• DATA SHOWN
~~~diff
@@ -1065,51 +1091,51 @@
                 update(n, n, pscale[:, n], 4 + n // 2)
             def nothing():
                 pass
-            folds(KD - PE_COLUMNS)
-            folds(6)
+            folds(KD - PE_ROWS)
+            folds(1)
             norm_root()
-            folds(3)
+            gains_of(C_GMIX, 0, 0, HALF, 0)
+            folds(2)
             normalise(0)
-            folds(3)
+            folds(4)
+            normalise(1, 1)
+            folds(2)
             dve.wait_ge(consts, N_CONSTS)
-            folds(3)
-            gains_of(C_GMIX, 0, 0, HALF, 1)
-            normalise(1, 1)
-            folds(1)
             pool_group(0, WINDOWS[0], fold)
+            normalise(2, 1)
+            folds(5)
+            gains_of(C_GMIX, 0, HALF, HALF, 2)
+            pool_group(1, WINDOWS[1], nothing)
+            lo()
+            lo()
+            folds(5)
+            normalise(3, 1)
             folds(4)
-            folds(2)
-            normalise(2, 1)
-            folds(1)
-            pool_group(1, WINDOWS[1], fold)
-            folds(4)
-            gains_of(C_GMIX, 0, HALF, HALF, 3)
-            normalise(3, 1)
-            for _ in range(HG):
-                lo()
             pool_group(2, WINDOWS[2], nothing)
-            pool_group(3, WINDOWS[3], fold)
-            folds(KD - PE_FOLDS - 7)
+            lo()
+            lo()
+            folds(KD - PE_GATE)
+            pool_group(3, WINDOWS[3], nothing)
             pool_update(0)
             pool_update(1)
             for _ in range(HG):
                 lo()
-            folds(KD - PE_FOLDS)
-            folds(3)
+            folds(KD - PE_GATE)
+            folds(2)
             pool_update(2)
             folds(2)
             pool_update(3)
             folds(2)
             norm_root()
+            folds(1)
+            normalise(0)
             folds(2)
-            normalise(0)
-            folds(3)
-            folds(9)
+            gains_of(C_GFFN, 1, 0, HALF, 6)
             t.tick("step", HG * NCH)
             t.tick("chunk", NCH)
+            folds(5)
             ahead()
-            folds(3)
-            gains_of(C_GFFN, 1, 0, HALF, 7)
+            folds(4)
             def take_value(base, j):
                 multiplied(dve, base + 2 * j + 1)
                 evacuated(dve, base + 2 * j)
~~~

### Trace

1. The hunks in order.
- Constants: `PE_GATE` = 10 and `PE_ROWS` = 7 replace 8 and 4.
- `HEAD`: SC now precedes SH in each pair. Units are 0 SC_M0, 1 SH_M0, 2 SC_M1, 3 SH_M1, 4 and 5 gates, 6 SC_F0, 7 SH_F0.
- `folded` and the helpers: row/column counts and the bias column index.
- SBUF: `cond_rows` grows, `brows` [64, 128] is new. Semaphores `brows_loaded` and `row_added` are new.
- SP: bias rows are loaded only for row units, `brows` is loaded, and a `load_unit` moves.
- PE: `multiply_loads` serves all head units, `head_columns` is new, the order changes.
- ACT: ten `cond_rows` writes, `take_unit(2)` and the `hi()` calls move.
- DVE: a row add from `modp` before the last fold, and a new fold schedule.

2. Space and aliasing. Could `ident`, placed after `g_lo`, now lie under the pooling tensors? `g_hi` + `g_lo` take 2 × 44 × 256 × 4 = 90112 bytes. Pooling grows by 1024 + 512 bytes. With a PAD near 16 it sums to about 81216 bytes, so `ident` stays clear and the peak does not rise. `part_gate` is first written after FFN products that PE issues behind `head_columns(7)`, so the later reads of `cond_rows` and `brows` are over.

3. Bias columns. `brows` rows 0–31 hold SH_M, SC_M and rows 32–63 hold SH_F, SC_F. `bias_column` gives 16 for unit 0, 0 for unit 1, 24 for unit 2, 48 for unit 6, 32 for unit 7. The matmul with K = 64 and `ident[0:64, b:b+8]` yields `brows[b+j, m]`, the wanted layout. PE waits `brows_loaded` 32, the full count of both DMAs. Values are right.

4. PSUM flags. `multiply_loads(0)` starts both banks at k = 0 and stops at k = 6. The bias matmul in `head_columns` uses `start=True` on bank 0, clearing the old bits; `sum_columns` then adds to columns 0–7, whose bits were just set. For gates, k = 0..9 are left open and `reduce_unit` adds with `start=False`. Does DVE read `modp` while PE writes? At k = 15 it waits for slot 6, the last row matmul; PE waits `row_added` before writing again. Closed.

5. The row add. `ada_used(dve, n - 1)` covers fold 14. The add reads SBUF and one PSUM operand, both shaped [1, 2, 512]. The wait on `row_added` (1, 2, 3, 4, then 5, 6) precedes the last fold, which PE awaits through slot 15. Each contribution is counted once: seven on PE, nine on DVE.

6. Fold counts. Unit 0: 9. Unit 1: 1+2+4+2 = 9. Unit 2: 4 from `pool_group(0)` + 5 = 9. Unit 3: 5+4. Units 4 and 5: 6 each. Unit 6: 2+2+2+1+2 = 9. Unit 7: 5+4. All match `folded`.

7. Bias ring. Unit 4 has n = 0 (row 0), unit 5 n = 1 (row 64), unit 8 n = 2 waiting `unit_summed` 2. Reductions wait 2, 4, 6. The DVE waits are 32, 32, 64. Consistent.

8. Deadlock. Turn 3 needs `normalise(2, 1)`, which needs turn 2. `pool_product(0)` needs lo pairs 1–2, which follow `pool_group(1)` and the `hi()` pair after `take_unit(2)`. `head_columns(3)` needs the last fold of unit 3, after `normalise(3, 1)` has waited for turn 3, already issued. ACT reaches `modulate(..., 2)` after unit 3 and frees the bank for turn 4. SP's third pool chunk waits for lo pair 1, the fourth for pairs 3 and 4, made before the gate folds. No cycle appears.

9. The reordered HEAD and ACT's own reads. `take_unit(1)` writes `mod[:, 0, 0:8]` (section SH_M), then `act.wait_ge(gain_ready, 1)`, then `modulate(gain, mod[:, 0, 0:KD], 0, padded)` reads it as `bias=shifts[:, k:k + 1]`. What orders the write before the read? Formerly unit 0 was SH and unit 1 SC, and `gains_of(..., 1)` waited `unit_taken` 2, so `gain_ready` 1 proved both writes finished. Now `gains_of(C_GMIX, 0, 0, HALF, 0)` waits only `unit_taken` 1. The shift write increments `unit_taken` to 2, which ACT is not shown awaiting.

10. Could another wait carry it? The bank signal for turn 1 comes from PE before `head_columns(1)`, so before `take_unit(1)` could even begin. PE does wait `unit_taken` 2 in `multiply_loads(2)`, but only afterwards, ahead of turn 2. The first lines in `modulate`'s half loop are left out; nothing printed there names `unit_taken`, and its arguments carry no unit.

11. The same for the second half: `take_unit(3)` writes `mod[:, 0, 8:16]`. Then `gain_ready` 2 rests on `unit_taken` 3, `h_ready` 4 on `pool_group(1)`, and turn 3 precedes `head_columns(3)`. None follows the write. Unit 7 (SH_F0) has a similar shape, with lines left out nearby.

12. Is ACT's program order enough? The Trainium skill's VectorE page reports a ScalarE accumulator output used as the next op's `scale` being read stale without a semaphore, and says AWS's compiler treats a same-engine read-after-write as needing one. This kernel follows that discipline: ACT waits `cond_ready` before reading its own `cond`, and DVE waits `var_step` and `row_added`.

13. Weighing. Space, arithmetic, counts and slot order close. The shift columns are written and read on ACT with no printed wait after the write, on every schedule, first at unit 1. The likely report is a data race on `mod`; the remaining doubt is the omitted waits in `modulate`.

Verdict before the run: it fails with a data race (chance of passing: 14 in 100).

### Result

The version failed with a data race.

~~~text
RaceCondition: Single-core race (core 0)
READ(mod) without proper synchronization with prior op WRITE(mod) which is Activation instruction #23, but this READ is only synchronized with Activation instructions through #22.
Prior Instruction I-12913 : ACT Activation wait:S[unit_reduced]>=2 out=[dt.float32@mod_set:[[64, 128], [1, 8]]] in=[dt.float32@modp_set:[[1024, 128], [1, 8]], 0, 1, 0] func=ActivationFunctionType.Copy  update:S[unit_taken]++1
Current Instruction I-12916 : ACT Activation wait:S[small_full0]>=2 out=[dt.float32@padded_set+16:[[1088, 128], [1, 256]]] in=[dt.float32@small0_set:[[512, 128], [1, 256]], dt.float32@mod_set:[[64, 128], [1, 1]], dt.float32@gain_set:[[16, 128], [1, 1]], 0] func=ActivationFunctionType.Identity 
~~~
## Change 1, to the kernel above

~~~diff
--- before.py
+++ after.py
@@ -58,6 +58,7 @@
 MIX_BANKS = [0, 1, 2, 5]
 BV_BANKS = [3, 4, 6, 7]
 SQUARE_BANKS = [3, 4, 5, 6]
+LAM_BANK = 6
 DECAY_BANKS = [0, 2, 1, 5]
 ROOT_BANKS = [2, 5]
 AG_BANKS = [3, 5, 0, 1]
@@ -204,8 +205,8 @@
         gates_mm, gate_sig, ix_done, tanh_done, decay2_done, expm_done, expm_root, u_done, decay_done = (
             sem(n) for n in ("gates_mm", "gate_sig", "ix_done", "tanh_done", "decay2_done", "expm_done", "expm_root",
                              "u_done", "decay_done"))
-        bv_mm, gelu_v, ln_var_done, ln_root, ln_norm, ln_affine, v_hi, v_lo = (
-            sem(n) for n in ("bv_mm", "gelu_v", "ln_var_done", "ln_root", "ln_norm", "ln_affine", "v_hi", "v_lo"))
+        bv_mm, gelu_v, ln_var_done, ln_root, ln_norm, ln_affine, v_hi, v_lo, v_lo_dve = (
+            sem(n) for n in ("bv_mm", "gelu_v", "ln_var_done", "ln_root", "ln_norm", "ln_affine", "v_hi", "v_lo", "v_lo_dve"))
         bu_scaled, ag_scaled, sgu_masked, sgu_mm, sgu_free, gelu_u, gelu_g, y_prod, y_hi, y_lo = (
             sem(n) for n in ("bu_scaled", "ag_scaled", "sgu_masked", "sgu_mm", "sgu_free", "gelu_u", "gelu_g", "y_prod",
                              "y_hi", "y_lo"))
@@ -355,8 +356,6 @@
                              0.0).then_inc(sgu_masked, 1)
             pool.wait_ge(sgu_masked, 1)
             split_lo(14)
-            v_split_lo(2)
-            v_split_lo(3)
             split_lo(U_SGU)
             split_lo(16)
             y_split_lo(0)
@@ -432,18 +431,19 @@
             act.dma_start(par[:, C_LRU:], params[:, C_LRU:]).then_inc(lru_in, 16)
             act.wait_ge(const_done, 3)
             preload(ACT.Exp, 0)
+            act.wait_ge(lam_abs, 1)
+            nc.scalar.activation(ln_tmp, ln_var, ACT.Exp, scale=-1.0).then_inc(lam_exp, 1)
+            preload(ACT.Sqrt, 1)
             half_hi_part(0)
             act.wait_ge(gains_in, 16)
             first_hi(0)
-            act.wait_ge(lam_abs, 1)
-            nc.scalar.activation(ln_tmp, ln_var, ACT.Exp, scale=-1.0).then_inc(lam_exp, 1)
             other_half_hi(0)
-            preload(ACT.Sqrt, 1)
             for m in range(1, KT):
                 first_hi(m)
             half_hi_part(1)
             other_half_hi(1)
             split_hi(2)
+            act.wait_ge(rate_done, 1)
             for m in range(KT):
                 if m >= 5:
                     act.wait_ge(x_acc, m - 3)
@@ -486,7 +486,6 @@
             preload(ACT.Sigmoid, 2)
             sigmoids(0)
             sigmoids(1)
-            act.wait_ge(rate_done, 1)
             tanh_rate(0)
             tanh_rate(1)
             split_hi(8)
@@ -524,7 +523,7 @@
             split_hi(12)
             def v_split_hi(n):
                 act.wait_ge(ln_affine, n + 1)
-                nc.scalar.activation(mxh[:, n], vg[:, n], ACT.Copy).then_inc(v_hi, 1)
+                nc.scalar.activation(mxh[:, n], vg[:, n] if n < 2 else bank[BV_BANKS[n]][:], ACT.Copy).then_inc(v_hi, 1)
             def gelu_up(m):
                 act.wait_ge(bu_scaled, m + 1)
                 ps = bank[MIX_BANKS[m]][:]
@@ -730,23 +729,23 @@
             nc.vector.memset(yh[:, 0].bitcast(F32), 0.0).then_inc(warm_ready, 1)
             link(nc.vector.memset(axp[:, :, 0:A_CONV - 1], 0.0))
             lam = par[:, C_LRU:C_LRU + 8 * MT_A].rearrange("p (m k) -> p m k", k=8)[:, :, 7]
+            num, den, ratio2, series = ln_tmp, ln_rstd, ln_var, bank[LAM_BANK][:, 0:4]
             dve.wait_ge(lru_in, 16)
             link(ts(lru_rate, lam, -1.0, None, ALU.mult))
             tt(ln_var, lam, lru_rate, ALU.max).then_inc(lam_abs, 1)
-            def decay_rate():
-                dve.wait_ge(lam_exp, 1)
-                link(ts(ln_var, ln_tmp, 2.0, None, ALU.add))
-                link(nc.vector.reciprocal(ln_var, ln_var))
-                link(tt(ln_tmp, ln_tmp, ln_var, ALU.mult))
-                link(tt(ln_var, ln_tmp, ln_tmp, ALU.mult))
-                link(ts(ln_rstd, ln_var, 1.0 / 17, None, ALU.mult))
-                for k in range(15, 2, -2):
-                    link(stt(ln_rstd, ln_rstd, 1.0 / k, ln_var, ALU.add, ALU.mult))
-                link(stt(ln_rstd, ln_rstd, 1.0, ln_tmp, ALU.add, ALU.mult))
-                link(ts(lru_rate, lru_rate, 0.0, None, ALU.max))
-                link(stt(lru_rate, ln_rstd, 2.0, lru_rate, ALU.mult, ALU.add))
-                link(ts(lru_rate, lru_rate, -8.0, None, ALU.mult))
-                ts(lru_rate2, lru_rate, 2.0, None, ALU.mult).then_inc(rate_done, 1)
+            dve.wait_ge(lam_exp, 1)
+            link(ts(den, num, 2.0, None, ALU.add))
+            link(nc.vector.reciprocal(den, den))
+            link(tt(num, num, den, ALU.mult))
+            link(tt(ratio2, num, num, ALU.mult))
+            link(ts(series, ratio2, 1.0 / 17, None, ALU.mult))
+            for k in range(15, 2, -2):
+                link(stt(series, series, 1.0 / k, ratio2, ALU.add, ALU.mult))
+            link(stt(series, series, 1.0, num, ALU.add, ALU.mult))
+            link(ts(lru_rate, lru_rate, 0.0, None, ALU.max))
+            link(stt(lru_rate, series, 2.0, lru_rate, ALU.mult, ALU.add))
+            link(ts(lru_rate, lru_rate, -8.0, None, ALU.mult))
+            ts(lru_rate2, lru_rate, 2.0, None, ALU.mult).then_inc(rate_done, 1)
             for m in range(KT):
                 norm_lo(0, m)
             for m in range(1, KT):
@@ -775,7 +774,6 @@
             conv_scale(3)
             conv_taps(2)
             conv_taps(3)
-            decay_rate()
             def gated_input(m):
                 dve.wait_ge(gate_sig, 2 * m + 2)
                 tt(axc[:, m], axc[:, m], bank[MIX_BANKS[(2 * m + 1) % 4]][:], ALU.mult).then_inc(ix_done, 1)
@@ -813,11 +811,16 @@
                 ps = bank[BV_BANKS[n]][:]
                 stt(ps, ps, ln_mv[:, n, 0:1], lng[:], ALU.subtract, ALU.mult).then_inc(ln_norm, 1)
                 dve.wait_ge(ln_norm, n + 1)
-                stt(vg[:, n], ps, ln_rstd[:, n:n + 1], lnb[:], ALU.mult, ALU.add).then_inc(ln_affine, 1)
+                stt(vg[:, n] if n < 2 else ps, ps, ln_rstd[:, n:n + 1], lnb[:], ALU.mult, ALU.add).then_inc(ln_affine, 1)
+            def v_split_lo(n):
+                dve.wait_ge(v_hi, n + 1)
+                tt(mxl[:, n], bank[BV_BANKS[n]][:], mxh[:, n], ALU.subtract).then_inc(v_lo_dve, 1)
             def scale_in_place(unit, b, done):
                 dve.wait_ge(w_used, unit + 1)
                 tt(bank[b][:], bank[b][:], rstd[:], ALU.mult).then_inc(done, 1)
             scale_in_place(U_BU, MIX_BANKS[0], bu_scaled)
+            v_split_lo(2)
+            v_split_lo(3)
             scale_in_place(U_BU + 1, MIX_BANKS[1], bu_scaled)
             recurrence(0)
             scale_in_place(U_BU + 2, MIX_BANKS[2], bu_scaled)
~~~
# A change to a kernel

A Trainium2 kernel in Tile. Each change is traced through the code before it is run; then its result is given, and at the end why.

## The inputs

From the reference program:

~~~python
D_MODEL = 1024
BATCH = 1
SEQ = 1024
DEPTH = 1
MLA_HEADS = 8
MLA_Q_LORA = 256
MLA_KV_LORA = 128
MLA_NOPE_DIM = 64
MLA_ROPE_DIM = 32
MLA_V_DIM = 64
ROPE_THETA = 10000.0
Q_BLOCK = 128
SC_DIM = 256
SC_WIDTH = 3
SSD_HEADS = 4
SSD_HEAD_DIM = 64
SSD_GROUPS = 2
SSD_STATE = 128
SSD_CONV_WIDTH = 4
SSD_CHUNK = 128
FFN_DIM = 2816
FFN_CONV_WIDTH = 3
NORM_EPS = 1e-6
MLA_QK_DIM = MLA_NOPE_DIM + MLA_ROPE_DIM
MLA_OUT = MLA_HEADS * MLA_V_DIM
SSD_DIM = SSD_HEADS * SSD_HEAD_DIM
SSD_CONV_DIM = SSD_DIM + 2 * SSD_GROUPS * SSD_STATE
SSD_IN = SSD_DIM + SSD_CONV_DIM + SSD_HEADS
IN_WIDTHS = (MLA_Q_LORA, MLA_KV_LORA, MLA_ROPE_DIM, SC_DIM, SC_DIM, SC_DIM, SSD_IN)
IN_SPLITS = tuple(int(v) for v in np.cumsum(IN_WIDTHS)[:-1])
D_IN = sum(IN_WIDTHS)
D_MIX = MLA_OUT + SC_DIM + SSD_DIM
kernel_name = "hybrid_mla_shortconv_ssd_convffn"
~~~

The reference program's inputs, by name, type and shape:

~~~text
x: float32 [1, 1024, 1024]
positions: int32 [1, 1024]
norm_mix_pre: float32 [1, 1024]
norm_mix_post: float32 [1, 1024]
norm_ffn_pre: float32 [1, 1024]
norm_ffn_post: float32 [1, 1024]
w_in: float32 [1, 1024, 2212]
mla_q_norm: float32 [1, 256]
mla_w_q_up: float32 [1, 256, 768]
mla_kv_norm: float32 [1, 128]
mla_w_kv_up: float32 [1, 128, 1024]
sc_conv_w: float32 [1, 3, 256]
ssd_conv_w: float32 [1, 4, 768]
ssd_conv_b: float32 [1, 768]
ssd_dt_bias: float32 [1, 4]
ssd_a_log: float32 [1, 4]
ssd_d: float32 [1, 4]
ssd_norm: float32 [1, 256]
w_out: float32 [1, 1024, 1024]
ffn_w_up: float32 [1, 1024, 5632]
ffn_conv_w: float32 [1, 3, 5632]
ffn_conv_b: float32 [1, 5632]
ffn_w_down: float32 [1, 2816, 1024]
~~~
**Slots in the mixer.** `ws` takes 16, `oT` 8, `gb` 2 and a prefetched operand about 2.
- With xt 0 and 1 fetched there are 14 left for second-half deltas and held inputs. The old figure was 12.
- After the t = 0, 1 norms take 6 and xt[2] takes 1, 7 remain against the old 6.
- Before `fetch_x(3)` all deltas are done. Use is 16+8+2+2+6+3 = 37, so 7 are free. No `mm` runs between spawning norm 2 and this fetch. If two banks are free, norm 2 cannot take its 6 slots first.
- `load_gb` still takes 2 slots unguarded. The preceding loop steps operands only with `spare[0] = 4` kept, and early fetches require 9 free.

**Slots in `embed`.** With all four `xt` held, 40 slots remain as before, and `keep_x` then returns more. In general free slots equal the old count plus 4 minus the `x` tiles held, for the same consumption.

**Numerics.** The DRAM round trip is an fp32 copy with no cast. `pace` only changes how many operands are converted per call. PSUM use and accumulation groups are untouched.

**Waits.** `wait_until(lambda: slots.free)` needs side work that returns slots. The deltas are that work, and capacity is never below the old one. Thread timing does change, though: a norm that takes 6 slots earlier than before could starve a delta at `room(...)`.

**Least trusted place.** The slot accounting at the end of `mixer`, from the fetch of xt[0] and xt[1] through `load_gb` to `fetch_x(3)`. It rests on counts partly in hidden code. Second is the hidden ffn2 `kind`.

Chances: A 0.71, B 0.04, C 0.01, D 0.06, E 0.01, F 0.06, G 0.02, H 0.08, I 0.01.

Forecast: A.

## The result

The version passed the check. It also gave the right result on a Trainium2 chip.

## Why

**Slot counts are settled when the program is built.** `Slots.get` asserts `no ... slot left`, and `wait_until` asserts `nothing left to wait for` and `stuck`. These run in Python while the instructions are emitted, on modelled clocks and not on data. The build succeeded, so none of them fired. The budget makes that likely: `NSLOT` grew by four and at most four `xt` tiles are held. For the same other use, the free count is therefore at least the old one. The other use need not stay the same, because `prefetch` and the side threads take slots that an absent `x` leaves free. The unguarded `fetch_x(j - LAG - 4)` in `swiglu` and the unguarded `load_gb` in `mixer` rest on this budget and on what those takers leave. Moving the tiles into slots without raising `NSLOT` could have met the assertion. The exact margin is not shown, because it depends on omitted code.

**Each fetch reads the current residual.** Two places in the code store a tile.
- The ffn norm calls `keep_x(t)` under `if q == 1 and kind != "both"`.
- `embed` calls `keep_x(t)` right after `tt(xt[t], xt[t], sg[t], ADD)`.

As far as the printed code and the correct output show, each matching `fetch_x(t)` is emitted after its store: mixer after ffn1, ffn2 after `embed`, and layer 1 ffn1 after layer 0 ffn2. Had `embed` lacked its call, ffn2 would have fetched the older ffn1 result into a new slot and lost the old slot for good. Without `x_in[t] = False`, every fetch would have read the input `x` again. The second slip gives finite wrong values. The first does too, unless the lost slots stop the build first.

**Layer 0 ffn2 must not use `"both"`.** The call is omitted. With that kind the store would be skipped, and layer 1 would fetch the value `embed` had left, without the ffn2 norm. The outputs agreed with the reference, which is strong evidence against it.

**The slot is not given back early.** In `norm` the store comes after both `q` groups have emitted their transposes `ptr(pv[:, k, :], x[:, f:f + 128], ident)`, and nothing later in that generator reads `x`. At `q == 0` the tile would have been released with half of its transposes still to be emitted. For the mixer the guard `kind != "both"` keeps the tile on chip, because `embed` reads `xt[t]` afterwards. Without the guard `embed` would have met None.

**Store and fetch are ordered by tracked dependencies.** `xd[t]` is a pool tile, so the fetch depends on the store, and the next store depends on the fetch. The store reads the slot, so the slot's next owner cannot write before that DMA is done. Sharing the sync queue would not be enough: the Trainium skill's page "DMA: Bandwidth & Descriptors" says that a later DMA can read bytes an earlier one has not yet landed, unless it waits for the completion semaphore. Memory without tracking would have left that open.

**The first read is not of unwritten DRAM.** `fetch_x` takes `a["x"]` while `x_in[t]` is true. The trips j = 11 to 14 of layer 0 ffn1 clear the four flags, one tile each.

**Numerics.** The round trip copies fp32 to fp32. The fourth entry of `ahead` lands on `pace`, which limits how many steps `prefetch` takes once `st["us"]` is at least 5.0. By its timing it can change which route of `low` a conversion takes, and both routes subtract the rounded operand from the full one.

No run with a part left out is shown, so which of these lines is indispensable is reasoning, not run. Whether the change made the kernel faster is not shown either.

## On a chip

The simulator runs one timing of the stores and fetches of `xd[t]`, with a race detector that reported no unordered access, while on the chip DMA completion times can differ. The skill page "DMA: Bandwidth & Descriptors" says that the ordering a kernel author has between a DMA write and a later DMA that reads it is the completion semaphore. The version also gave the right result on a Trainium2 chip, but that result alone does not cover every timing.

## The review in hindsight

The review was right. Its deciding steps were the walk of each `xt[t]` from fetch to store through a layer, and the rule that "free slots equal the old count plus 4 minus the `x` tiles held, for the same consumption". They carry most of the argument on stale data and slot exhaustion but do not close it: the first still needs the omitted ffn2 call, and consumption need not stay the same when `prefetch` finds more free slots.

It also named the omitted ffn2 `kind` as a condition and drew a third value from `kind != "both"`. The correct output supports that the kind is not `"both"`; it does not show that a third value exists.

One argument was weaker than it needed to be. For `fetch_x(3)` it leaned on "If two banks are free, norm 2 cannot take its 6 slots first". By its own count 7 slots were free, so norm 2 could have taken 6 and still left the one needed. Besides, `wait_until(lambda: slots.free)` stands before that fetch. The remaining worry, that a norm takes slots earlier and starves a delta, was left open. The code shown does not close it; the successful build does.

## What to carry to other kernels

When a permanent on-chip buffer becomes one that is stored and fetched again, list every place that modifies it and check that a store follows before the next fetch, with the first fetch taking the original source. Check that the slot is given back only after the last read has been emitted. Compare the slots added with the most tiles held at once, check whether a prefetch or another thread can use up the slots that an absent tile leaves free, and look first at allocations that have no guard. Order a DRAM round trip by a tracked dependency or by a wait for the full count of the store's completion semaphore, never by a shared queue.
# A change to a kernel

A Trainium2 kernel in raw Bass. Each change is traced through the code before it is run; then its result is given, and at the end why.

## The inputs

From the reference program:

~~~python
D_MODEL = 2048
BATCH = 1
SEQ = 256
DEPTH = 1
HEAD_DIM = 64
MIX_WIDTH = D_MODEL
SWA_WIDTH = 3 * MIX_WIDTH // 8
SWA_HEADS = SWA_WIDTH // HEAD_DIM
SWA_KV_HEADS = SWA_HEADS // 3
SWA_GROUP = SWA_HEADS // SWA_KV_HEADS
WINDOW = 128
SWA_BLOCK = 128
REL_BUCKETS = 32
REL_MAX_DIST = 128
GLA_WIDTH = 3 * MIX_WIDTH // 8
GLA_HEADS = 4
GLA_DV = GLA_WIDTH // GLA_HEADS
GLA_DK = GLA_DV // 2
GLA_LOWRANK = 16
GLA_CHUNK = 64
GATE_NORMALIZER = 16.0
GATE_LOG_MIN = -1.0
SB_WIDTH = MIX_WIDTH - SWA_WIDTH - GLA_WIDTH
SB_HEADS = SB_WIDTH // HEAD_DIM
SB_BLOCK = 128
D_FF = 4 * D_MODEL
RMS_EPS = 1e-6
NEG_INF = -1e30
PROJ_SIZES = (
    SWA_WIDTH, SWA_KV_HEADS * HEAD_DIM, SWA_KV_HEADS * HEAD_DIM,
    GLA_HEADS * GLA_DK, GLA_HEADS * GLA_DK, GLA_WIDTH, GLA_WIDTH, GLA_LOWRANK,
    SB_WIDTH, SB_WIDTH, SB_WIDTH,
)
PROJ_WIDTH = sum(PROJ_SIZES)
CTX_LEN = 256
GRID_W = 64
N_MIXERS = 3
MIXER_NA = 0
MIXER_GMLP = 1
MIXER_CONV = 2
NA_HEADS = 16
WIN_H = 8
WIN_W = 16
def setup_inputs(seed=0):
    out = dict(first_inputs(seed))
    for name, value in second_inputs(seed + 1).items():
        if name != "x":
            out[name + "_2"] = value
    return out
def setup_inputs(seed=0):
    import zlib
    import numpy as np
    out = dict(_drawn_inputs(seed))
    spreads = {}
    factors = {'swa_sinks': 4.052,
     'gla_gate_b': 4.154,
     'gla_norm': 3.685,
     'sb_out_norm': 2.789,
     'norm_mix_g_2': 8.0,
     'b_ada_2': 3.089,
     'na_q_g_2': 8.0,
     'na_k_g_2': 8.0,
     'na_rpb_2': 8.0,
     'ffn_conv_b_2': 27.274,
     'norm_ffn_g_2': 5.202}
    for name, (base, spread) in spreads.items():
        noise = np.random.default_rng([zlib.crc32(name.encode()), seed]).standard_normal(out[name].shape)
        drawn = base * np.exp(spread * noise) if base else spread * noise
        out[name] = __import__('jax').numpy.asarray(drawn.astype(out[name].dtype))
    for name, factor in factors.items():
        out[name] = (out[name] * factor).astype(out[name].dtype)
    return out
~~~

• ABOUT THIS EXERCISE
Copy out each line of the listing that contains the word "SBUF".

• TASK RESPONSE
- SBUF: `cond_rows` grows, `brows` [64, 128] is new. Semaphores `brows_loaded` and `row_added` are new.
5. The row add. `ada_used(dve, n - 1)` covers fold 14. The add reads SBUF and one PSUM operand, both shaped [1, 2, 512]. The wait on `row_added` (1, 2, 3, 4, then 5, 6) precedes the last fold, which PE awaits through slot 15. Each contribution is counted once: seven on PE, nine on DVE.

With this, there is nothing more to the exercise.